#### Instructions for the task:
Find the line with "one yield more." and the line with "move to the" in the entries below; output exactly those two lines, every line between them, and no others.

Start of Data shown

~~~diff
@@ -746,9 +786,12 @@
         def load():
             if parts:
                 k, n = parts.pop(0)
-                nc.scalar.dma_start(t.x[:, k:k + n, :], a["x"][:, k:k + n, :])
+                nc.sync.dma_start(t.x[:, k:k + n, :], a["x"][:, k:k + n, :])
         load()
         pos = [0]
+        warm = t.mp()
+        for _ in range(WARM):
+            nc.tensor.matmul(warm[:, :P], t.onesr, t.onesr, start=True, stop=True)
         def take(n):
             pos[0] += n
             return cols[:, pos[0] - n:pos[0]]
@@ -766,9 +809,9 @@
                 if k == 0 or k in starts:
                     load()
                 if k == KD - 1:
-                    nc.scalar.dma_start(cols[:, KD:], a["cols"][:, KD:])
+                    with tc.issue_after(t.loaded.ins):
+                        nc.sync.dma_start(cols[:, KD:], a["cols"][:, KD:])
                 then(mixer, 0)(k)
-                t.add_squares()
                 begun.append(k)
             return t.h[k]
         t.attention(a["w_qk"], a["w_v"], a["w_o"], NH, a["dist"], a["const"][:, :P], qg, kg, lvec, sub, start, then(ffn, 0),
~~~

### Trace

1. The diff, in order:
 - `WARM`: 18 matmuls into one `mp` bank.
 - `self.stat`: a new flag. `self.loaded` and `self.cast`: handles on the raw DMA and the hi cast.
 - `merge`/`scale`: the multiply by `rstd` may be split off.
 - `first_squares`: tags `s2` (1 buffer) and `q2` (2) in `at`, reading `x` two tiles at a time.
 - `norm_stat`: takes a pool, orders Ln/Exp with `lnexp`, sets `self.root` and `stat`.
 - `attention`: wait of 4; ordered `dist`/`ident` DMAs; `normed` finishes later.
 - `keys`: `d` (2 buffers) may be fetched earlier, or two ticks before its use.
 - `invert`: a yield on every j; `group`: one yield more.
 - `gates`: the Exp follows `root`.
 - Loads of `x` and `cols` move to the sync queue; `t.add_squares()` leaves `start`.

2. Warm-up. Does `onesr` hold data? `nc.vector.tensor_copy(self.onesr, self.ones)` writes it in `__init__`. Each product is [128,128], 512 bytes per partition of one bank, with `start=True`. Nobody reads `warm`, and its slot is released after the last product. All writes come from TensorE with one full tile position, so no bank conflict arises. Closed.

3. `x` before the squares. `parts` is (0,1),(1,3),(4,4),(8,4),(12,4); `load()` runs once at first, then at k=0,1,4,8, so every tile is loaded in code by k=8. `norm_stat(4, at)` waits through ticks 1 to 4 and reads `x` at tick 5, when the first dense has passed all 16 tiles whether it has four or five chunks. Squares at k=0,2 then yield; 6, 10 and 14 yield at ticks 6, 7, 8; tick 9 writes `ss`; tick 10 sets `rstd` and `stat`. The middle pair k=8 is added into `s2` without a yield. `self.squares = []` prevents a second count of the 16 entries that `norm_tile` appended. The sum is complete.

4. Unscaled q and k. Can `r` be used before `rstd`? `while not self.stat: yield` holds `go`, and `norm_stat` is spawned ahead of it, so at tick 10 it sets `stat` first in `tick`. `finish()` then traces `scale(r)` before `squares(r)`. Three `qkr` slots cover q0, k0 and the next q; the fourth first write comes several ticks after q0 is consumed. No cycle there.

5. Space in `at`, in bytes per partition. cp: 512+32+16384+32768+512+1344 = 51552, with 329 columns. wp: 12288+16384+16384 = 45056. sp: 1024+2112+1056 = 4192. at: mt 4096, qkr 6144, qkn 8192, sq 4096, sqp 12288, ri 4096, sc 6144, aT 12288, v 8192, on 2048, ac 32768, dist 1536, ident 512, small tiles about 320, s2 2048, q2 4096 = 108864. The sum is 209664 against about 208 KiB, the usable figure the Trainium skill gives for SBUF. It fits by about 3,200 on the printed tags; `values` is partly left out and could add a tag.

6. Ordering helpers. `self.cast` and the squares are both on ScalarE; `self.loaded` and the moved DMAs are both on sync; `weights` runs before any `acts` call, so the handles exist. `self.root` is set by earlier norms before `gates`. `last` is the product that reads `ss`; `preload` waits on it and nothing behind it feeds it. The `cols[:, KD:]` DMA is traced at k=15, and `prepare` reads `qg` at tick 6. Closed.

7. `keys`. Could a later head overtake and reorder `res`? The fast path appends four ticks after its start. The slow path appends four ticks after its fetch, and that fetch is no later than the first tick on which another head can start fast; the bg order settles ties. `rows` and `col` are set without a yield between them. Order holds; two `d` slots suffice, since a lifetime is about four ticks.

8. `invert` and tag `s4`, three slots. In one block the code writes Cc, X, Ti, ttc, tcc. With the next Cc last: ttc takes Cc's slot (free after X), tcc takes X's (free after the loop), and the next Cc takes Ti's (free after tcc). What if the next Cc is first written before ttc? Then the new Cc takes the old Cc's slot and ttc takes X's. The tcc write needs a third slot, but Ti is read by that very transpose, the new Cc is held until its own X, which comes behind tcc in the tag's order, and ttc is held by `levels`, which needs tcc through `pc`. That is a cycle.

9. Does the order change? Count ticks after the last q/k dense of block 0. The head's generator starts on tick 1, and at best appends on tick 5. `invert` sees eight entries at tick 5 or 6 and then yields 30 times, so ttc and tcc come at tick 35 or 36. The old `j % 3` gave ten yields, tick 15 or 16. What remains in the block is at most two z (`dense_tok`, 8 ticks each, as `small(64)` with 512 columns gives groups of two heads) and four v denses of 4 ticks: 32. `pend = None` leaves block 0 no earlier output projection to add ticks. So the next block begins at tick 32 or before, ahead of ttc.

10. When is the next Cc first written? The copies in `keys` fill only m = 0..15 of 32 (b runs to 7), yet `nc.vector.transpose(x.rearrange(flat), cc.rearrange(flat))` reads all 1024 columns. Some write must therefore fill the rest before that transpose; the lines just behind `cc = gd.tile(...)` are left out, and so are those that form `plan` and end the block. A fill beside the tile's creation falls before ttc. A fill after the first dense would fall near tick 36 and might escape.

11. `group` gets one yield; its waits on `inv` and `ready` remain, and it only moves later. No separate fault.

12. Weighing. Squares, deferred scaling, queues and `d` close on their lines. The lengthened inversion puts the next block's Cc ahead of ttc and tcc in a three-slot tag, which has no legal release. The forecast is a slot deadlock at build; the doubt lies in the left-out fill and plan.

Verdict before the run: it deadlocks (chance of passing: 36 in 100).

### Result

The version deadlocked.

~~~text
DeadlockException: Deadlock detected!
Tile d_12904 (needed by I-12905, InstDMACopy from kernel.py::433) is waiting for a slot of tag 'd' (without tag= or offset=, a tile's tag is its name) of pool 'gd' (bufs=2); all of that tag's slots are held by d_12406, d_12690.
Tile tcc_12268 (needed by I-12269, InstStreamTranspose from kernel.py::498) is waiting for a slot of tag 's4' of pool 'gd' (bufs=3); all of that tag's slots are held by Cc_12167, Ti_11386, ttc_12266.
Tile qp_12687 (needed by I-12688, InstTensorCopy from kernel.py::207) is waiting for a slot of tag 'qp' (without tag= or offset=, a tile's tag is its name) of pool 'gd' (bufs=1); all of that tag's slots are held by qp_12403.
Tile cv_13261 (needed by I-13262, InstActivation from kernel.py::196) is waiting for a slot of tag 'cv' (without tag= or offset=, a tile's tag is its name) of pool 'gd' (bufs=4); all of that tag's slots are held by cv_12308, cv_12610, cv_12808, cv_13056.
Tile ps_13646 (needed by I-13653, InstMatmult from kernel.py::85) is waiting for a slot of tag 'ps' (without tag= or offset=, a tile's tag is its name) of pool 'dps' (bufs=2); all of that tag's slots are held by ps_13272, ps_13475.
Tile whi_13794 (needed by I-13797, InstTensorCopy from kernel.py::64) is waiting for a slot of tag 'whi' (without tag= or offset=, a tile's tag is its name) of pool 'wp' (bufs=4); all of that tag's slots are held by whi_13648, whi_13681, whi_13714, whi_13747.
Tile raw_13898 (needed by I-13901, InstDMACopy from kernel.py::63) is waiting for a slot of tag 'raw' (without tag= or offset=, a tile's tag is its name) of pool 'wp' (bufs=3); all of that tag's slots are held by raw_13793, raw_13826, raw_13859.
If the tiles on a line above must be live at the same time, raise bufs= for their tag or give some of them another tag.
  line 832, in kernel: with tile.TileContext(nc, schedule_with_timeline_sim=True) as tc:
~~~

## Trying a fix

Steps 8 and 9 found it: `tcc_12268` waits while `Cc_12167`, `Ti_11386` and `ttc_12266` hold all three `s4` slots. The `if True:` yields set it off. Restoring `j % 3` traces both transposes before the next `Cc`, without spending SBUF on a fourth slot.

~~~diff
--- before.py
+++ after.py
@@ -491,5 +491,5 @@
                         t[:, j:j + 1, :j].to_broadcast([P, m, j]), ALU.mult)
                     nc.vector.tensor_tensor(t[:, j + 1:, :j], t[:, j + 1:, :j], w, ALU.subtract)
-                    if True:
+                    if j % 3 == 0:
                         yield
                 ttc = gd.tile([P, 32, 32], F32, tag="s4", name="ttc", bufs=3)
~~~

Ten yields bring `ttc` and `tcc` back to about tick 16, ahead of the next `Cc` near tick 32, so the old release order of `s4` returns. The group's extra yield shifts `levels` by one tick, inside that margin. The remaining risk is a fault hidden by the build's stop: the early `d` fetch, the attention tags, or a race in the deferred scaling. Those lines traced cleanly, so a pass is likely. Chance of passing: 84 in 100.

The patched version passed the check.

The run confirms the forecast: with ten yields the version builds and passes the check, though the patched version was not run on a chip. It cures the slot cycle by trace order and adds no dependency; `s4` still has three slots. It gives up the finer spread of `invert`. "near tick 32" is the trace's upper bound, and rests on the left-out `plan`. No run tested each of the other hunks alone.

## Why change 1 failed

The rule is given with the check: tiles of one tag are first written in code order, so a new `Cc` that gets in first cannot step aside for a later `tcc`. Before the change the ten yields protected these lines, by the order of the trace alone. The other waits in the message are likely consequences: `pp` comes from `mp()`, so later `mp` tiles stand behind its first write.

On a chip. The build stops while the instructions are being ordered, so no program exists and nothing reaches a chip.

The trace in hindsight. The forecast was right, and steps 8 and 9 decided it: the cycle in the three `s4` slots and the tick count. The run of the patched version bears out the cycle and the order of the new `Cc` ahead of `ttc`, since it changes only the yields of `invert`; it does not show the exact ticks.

End of Data shown

#### Answer space:
 - `invert`: a yield on every j; `group`: one yield more.
 - `gates`: the Exp follows `root`.
 - Loads of `x` and `cols` move to the sync queue; `t.add_squares()` leaves `start`.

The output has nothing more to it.